■ **AIM OF THE TASK**: Below are some records. Return exactly the lines from the one with "FOX_HEADS = 8" to the one with "mla_w_uq = nrm(ks[7], (DEPTH, MLA_Q_RANK, MLA_HEADS", and nothing else.

■ **DATASET ENTRIES**:
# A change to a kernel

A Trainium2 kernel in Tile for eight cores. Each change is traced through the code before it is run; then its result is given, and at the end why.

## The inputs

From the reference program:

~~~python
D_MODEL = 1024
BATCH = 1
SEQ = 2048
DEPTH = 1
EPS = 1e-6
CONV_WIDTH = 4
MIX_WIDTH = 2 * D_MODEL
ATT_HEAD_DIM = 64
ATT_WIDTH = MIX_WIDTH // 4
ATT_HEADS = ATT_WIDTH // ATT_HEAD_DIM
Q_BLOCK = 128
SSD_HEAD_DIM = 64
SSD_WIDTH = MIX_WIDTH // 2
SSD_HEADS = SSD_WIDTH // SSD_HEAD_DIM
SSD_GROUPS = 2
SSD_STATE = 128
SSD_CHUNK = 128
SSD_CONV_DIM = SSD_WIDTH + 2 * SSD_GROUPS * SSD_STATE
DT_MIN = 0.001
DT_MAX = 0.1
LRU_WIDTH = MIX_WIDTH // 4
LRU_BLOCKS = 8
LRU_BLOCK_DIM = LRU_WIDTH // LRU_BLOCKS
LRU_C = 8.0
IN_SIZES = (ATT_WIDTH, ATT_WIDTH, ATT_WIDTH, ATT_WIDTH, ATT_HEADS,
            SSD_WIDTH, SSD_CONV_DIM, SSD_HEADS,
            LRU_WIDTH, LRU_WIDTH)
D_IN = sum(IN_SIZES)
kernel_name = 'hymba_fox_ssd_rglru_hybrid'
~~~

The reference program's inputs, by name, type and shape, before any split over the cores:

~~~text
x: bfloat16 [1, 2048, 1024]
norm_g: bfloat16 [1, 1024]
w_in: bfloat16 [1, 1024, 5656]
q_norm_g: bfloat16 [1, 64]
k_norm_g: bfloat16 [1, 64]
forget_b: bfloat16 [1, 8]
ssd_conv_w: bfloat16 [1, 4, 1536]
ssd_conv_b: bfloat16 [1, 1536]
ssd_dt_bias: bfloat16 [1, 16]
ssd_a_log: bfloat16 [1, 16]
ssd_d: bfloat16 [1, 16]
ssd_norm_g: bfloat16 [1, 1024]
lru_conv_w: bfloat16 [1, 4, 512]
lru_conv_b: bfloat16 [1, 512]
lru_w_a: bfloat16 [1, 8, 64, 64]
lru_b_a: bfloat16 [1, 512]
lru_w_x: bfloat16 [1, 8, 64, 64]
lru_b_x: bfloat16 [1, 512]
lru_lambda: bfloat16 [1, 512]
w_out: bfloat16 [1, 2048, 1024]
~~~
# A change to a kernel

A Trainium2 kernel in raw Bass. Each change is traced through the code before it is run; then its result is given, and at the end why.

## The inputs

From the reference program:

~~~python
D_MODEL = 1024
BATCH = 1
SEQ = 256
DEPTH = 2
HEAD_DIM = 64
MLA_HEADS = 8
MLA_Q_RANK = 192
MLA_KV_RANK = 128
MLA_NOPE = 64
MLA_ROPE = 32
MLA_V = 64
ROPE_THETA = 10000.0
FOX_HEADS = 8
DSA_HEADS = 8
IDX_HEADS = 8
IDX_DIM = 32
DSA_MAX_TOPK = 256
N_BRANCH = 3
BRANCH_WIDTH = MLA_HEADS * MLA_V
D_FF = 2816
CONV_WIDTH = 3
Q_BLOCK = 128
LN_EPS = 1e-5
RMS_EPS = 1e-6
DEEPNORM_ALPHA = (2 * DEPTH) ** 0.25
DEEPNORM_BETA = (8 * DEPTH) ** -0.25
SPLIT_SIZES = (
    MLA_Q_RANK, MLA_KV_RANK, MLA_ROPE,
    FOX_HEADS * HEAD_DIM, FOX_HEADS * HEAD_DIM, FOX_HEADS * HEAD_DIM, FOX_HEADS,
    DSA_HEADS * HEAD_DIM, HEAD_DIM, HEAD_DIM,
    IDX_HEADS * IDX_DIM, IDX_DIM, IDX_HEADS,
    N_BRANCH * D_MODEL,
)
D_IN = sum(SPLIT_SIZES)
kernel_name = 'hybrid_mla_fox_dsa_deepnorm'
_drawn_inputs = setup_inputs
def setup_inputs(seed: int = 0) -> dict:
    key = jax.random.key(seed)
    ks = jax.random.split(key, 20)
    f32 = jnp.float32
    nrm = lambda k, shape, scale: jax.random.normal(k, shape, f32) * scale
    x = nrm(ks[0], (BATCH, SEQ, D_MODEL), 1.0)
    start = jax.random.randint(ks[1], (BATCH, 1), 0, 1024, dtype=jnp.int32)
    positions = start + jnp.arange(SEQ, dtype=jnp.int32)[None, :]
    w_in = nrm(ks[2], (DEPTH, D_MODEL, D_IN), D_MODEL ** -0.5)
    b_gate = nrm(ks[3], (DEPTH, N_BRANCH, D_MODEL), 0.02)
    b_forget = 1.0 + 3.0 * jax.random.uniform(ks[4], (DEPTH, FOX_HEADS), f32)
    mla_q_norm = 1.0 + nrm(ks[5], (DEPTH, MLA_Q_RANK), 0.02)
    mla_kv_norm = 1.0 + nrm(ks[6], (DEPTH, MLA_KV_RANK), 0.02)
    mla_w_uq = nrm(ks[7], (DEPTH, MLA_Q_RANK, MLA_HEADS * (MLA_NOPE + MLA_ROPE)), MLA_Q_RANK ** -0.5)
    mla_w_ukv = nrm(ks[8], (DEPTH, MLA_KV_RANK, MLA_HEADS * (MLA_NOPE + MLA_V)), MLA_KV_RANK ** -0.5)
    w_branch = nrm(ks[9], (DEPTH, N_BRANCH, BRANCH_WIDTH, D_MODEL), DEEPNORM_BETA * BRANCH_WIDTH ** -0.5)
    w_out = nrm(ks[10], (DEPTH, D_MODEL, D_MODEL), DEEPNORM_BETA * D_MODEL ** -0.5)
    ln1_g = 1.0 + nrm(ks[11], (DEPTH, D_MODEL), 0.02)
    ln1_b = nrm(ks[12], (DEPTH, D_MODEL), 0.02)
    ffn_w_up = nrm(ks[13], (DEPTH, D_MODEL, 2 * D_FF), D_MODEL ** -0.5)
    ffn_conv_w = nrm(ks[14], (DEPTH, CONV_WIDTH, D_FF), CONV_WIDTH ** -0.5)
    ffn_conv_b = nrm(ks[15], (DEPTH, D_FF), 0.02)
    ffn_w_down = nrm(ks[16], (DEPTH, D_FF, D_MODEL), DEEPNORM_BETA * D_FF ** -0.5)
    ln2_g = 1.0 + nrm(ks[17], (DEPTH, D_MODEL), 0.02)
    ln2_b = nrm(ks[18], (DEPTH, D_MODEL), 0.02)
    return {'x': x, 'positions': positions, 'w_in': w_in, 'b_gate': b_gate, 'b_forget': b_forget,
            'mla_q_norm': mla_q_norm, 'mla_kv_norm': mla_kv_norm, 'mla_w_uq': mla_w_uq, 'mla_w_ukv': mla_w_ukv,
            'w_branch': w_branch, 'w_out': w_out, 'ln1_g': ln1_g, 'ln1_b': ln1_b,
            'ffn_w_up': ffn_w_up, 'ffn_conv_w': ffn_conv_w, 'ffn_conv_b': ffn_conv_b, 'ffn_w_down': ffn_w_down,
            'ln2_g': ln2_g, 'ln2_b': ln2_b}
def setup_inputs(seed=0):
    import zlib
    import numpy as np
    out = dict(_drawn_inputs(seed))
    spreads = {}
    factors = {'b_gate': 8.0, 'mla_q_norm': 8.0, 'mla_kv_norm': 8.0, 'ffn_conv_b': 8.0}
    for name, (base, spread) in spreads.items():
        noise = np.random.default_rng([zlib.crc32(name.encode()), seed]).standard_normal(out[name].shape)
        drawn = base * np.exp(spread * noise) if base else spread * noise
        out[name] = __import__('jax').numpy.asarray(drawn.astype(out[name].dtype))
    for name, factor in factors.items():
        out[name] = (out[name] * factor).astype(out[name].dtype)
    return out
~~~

■ **REPLY TO THE EXERCISE**:
FOX_HEADS = 8
DSA_HEADS = 8
IDX_HEADS = 8
IDX_DIM = 32
DSA_MAX_TOPK = 256
N_BRANCH = 3
BRANCH_WIDTH = MLA_HEADS * MLA_V
D_FF = 2816
CONV_WIDTH = 3
Q_BLOCK = 128
LN_EPS = 1e-5
RMS_EPS = 1e-6
DEEPNORM_ALPHA = (2 * DEPTH) ** 0.25
DEEPNORM_BETA = (8 * DEPTH) ** -0.25
SPLIT_SIZES = (
    MLA_Q_RANK, MLA_KV_RANK, MLA_ROPE,
    FOX_HEADS * HEAD_DIM, FOX_HEADS * HEAD_DIM, FOX_HEADS * HEAD_DIM, FOX_HEADS,
    DSA_HEADS * HEAD_DIM, HEAD_DIM, HEAD_DIM,
    IDX_HEADS * IDX_DIM, IDX_DIM, IDX_HEADS,
    N_BRANCH * D_MODEL,
)
D_IN = sum(SPLIT_SIZES)
kernel_name = 'hybrid_mla_fox_dsa_deepnorm'
_drawn_inputs = setup_inputs
def setup_inputs(seed: int = 0) -> dict:
    key = jax.random.key(seed)
    ks = jax.random.split(key, 20)
    f32 = jnp.float32
    nrm = lambda k, shape, scale: jax.random.normal(k, shape, f32) * scale
    x = nrm(ks[0], (BATCH, SEQ, D_MODEL), 1.0)
    start = jax.random.randint(ks[1], (BATCH, 1), 0, 1024, dtype=jnp.int32)
    positions = start + jnp.arange(SEQ, dtype=jnp.int32)[None, :]
    w_in = nrm(ks[2], (DEPTH, D_MODEL, D_IN), D_MODEL ** -0.5)
    b_gate = nrm(ks[3], (DEPTH, N_BRANCH, D_MODEL), 0.02)
    b_forget = 1.0 + 3.0 * jax.random.uniform(ks[4], (DEPTH, FOX_HEADS), f32)
    mla_q_norm = 1.0 + nrm(ks[5], (DEPTH, MLA_Q_RANK), 0.02)
    mla_kv_norm = 1.0 + nrm(ks[6], (DEPTH, MLA_KV_RANK), 0.02)
    mla_w_uq = nrm(ks[7], (DEPTH, MLA_Q_RANK, MLA_HEADS * (MLA_NOPE + MLA_ROPE)), MLA_Q_RANK ** -0.5)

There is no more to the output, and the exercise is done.